# [Material to process]
________________________________________

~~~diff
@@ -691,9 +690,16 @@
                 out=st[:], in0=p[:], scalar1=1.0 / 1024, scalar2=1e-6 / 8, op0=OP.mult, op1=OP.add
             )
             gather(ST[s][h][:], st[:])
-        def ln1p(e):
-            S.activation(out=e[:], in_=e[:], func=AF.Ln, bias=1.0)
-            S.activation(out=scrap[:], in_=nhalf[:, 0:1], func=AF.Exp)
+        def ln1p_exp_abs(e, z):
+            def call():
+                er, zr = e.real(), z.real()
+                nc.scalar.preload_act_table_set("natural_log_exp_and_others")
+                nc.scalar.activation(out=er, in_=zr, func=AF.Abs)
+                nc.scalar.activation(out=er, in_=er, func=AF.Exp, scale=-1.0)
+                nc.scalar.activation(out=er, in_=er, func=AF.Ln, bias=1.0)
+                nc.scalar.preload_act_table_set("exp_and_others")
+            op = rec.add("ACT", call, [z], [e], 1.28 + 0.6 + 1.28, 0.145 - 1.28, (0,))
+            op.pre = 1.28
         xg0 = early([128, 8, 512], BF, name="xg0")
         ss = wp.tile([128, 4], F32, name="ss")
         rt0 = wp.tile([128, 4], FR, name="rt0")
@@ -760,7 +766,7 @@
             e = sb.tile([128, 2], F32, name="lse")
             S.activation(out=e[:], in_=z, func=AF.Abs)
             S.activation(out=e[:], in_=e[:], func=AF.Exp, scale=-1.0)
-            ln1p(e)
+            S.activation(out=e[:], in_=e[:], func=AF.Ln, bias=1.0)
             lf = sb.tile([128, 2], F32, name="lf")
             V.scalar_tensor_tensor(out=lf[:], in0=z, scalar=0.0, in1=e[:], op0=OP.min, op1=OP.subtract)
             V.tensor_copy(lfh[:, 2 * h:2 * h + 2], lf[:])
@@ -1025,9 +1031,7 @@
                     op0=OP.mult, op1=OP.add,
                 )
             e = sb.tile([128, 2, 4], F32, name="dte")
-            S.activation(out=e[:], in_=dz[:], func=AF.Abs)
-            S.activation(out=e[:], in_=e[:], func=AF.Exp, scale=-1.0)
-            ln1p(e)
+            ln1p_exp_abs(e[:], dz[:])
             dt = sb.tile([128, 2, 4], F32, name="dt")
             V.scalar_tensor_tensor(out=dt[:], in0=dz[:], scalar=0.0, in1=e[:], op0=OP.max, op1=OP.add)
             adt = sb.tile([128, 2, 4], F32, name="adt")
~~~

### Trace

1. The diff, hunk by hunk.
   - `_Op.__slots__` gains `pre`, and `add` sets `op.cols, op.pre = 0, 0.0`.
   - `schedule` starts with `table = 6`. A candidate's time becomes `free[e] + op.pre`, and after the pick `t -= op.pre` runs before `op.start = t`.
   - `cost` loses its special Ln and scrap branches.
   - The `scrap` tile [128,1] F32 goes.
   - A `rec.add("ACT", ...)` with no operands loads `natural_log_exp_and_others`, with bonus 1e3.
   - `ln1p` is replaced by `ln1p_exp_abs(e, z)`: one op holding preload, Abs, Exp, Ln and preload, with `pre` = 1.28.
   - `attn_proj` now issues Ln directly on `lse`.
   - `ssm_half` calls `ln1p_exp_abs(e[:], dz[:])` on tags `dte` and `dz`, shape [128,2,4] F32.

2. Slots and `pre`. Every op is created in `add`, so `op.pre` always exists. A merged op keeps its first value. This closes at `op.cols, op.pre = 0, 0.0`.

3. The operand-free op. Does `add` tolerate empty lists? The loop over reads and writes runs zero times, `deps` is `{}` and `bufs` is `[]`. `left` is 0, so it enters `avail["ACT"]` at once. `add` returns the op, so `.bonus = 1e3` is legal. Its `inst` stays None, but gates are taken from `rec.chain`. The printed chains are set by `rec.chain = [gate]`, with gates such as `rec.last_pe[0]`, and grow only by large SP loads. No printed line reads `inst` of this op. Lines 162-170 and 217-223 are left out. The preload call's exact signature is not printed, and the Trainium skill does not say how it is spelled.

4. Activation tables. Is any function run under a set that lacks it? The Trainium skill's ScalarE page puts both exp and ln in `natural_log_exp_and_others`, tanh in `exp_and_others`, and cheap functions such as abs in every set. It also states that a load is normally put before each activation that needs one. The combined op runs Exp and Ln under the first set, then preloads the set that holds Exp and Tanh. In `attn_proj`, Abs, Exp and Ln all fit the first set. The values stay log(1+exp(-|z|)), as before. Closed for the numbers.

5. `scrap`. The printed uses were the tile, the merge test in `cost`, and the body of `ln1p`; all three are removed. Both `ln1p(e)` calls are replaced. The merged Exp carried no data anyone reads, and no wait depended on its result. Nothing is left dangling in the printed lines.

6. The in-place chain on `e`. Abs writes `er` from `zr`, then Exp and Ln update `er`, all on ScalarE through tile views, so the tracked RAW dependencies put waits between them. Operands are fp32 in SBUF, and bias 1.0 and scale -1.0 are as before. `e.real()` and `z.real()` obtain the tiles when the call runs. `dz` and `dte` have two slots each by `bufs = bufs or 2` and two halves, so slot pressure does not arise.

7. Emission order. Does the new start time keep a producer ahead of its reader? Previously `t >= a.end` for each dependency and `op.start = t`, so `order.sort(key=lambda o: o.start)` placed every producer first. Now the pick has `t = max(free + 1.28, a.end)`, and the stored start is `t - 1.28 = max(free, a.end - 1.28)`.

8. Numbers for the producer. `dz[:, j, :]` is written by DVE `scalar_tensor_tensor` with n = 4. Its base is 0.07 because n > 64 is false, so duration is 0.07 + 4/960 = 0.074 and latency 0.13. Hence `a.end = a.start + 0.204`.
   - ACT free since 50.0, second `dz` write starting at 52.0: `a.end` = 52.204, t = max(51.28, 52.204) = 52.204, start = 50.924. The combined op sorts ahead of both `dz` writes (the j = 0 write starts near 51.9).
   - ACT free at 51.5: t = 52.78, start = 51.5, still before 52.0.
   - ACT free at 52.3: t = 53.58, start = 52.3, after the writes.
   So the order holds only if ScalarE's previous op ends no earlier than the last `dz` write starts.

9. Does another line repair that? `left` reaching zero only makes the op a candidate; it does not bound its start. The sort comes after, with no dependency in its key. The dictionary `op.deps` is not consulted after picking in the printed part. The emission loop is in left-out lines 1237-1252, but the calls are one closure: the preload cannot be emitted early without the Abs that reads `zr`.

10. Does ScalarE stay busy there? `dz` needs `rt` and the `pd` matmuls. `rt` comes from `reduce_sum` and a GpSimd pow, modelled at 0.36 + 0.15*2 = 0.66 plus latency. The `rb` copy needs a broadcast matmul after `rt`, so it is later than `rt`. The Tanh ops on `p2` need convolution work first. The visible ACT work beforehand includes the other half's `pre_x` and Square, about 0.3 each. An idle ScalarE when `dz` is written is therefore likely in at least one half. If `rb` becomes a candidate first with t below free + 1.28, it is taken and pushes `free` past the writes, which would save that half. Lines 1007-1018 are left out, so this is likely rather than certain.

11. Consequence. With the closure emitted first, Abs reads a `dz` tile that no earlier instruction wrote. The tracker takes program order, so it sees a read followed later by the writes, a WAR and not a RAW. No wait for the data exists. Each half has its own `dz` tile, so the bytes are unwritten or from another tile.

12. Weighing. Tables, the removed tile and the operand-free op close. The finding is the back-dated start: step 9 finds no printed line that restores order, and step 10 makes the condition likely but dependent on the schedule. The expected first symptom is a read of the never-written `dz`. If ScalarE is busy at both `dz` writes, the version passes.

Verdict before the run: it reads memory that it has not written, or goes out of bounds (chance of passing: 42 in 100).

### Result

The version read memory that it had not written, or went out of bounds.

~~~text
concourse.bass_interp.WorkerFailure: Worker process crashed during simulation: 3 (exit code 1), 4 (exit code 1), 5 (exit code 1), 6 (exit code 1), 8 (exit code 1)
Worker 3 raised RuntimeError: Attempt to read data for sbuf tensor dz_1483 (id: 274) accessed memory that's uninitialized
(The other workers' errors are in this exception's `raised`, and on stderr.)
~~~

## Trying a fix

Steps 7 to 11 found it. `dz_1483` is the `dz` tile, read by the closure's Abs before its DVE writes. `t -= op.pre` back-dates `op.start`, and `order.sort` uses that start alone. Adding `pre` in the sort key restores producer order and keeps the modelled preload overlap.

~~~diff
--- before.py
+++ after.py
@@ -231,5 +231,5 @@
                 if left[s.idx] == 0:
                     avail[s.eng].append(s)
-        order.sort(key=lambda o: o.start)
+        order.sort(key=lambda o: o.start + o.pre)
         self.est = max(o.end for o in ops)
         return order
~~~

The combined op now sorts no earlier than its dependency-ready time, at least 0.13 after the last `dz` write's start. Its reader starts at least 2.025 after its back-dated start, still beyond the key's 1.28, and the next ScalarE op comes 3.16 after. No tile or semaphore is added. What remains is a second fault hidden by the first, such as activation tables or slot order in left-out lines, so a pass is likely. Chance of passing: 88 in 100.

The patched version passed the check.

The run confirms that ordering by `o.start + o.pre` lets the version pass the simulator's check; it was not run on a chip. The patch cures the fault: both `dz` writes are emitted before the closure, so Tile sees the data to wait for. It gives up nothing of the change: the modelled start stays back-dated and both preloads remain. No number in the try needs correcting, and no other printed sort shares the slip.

________________________________________

If a line in the records holds the string "loop", copy it.

3. The operand-free op. Does `add` tolerate empty lists? The loop over reads and writes runs zero times, `deps` is `{}` and `bufs` is `[]`. `left` is 0, so it enters `avail["ACT"]` at once. `add` returns the op, so `.bonus = 1e3` is legal. Its `inst` stays None, but gates are taken from `rec.chain`. The printed chains are set by `rec.chain = [gate]`, with gates such as `rec.last_pe[0]`, and grow only by large SP loads. No printed line reads `inst` of this op. Lines 162-170 and 217-223 are left out. The preload call's exact signature is not printed, and the Trainium skill does not say how it is spelled.
9. Does another line repair that? `left` reaching zero only makes the op a candidate; it does not bound its start. The sort comes after, with no dependency in its key. The dictionary `op.deps` is not consulted after picking in the printed part. The emission loop is in left-out lines 1237-1252, but the calls are one closure: the preload cannot be emitted early without the Abs that reads `zr`.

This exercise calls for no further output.